Return, unaltered, every line from the beginning of the material below up to and including the one with "chunk(c0 + 3, 0)".

* Material for the task *
□ □ □
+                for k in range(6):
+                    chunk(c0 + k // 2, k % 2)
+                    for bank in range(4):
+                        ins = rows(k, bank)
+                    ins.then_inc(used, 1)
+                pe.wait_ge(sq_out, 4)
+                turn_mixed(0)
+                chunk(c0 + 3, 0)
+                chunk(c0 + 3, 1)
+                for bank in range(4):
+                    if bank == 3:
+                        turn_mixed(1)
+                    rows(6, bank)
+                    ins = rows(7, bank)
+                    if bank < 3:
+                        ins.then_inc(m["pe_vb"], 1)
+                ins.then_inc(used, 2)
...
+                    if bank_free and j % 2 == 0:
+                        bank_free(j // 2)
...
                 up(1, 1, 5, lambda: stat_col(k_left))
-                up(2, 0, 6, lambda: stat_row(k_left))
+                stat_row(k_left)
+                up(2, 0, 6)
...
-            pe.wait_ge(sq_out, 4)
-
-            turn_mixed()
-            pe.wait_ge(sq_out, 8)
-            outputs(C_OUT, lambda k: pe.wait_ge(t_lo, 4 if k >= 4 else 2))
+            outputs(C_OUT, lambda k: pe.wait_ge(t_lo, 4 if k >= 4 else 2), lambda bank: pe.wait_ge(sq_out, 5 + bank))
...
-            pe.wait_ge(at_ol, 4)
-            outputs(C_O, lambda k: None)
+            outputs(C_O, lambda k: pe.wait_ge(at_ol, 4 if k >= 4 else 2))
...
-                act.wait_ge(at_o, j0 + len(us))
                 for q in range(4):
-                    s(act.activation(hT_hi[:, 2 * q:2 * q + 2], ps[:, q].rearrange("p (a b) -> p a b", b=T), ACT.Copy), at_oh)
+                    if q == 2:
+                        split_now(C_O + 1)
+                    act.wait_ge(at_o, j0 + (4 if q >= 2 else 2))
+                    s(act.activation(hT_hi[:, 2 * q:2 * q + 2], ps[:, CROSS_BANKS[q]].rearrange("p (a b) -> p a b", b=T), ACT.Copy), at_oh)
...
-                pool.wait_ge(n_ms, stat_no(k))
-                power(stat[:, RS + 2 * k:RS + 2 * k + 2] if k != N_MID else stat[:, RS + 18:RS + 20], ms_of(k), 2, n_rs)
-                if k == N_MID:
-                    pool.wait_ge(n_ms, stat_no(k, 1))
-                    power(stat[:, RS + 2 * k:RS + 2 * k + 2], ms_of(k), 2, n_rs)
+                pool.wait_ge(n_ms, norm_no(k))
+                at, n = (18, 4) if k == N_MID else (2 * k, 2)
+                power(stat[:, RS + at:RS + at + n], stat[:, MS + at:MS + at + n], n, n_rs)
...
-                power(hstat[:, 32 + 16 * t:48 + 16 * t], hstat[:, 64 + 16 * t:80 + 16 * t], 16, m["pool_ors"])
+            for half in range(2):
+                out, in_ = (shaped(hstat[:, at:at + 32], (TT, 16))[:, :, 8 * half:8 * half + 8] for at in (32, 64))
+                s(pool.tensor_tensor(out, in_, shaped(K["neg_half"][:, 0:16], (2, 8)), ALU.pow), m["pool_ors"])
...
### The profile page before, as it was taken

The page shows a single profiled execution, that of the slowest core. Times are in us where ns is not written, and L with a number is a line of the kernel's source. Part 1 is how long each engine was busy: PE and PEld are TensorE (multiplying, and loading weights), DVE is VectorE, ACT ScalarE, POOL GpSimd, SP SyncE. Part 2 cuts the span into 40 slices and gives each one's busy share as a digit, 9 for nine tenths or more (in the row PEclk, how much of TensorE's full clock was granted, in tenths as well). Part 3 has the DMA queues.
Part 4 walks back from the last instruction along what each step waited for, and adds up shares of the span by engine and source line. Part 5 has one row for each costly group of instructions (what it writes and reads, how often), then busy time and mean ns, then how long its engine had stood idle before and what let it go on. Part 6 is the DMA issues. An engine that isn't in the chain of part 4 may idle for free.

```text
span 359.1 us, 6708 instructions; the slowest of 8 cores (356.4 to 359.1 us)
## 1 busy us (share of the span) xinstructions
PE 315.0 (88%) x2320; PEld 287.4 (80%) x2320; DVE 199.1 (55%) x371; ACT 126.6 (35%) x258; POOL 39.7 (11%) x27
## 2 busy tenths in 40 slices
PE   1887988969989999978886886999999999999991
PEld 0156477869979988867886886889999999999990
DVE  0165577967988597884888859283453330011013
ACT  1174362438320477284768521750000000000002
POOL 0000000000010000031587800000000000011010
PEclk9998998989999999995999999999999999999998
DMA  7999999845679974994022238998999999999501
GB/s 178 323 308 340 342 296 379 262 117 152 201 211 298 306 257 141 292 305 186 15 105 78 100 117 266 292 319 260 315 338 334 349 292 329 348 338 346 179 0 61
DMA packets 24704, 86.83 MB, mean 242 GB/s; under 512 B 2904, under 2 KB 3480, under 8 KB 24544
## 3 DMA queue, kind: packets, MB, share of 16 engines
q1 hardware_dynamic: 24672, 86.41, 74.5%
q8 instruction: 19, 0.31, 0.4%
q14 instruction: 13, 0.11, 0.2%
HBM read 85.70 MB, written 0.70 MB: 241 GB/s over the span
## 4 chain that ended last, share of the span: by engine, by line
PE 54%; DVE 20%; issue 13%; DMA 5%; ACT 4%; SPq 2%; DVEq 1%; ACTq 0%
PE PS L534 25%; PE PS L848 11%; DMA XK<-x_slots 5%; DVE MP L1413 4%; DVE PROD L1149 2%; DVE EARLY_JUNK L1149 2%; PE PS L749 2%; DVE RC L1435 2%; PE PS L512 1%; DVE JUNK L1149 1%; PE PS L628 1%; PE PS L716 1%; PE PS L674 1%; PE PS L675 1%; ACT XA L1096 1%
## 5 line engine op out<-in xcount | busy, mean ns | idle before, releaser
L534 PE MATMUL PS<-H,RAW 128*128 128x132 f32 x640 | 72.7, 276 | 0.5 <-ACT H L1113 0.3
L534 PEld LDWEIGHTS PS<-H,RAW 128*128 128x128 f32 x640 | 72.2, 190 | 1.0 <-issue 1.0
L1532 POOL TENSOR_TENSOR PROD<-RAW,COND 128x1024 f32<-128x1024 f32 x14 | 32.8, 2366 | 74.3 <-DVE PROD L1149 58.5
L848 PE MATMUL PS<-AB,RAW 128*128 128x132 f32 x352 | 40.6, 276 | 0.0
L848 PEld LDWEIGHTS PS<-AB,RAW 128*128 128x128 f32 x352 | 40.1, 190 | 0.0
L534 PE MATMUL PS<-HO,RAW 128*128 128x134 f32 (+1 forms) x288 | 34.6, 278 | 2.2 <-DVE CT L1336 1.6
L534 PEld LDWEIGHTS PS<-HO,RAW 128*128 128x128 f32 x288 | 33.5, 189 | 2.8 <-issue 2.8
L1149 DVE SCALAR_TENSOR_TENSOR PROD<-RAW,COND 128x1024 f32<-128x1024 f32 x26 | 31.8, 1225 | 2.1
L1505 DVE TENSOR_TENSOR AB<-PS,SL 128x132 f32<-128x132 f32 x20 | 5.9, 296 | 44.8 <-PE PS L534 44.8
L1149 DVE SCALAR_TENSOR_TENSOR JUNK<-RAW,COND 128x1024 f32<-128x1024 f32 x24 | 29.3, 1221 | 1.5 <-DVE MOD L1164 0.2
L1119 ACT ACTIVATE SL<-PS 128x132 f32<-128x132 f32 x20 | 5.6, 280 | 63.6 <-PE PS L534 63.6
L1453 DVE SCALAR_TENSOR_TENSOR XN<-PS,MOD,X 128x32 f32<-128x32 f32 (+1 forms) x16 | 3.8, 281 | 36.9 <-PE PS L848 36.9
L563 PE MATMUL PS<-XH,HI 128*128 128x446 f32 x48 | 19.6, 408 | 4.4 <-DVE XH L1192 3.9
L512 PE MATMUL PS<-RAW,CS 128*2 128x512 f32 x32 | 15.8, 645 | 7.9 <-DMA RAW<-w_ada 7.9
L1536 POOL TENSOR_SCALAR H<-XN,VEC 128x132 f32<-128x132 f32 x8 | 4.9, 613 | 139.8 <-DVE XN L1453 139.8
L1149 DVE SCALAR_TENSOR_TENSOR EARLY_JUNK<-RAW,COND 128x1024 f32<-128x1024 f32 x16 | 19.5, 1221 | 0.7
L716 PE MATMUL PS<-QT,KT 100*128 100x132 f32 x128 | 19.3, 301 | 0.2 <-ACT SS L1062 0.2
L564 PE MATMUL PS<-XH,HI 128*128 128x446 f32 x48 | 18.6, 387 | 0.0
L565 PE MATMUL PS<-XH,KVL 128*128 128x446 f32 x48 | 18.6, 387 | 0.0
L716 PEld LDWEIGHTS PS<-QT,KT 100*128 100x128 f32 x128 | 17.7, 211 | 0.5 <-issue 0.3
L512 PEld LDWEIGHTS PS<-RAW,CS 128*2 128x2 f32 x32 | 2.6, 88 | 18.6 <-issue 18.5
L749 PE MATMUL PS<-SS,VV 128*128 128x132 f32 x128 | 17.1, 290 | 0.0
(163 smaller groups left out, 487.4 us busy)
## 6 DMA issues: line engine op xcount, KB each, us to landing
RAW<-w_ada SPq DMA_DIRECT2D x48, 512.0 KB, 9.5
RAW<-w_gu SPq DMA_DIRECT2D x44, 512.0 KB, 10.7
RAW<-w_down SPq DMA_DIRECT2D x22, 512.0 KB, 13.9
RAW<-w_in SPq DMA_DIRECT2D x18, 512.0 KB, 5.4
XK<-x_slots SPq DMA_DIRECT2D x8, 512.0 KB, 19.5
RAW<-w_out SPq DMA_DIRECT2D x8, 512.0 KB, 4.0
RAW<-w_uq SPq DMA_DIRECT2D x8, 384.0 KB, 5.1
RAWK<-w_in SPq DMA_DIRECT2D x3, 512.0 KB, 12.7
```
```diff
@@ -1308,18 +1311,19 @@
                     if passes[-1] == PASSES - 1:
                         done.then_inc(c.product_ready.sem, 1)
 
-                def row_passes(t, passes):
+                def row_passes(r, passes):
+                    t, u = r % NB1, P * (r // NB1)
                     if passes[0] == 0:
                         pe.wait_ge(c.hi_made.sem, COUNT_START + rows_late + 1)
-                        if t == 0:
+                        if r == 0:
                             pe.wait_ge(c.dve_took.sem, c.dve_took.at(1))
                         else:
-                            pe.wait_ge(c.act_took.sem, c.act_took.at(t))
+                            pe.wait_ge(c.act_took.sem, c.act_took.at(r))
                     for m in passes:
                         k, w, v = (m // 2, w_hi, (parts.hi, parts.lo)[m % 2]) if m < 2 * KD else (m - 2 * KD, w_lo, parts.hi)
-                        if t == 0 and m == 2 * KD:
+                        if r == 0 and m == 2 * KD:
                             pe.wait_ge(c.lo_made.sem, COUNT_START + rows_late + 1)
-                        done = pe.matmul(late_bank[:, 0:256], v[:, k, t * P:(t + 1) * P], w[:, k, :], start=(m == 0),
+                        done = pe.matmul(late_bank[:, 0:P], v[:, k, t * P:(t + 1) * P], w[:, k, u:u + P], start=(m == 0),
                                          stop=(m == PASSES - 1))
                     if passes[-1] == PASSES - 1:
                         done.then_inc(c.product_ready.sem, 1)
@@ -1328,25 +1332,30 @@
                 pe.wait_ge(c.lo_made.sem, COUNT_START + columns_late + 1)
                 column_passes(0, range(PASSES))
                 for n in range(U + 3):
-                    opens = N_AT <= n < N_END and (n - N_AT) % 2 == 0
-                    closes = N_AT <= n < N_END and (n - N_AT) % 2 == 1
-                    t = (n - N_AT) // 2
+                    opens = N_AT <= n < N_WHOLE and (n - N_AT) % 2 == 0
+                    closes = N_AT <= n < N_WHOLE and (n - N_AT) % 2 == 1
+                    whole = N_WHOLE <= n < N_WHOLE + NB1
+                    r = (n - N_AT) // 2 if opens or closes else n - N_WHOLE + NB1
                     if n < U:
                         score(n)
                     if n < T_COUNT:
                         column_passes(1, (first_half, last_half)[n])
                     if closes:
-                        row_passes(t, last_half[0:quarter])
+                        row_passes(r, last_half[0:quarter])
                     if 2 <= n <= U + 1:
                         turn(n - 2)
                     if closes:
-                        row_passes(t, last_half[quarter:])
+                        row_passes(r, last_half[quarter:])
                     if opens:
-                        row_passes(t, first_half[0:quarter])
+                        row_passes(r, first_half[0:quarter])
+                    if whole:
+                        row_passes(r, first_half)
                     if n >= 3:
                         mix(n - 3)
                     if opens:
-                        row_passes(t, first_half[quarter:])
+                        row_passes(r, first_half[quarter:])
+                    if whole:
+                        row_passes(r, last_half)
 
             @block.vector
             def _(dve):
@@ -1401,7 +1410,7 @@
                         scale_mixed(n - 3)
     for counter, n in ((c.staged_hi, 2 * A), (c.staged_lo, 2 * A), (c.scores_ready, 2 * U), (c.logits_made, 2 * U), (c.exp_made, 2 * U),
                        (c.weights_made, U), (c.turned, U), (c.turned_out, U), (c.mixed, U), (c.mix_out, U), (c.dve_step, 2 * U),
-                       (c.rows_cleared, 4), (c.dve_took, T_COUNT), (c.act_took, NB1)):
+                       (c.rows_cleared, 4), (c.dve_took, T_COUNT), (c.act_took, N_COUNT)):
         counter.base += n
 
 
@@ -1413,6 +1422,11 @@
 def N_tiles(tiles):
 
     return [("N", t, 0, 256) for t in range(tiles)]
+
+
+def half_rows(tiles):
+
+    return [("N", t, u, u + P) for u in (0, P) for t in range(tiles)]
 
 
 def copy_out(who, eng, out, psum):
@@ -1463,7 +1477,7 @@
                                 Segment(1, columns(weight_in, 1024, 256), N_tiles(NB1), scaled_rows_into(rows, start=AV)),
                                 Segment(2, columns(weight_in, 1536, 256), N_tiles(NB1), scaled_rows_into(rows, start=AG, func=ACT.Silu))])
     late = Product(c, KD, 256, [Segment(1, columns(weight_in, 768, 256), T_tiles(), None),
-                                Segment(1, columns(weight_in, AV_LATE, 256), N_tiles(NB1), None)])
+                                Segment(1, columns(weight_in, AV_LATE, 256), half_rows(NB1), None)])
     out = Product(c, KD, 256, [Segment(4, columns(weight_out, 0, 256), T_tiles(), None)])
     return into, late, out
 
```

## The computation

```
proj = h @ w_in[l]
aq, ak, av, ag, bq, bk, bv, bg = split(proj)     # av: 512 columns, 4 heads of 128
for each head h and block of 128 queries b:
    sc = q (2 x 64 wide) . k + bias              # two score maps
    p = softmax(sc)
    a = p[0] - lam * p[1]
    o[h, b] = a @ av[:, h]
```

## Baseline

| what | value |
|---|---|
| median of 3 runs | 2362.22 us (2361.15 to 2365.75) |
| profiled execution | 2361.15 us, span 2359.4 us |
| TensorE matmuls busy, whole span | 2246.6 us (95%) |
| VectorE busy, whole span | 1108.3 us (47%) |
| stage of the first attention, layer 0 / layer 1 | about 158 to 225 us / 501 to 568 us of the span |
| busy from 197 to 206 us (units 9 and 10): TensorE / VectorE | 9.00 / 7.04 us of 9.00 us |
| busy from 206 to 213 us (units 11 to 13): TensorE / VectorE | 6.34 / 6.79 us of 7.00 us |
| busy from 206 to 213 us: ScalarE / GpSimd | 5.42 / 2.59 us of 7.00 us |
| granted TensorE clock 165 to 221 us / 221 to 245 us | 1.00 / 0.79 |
□ □ □
* Response to this exercise *
+                for k in range(6):
+                    chunk(c0 + k // 2, k % 2)
+                    for bank in range(4):
+                        ins = rows(k, bank)
+                    ins.then_inc(used, 1)
+                pe.wait_ge(sq_out, 4)
+                turn_mixed(0)
+                chunk(c0 + 3, 0)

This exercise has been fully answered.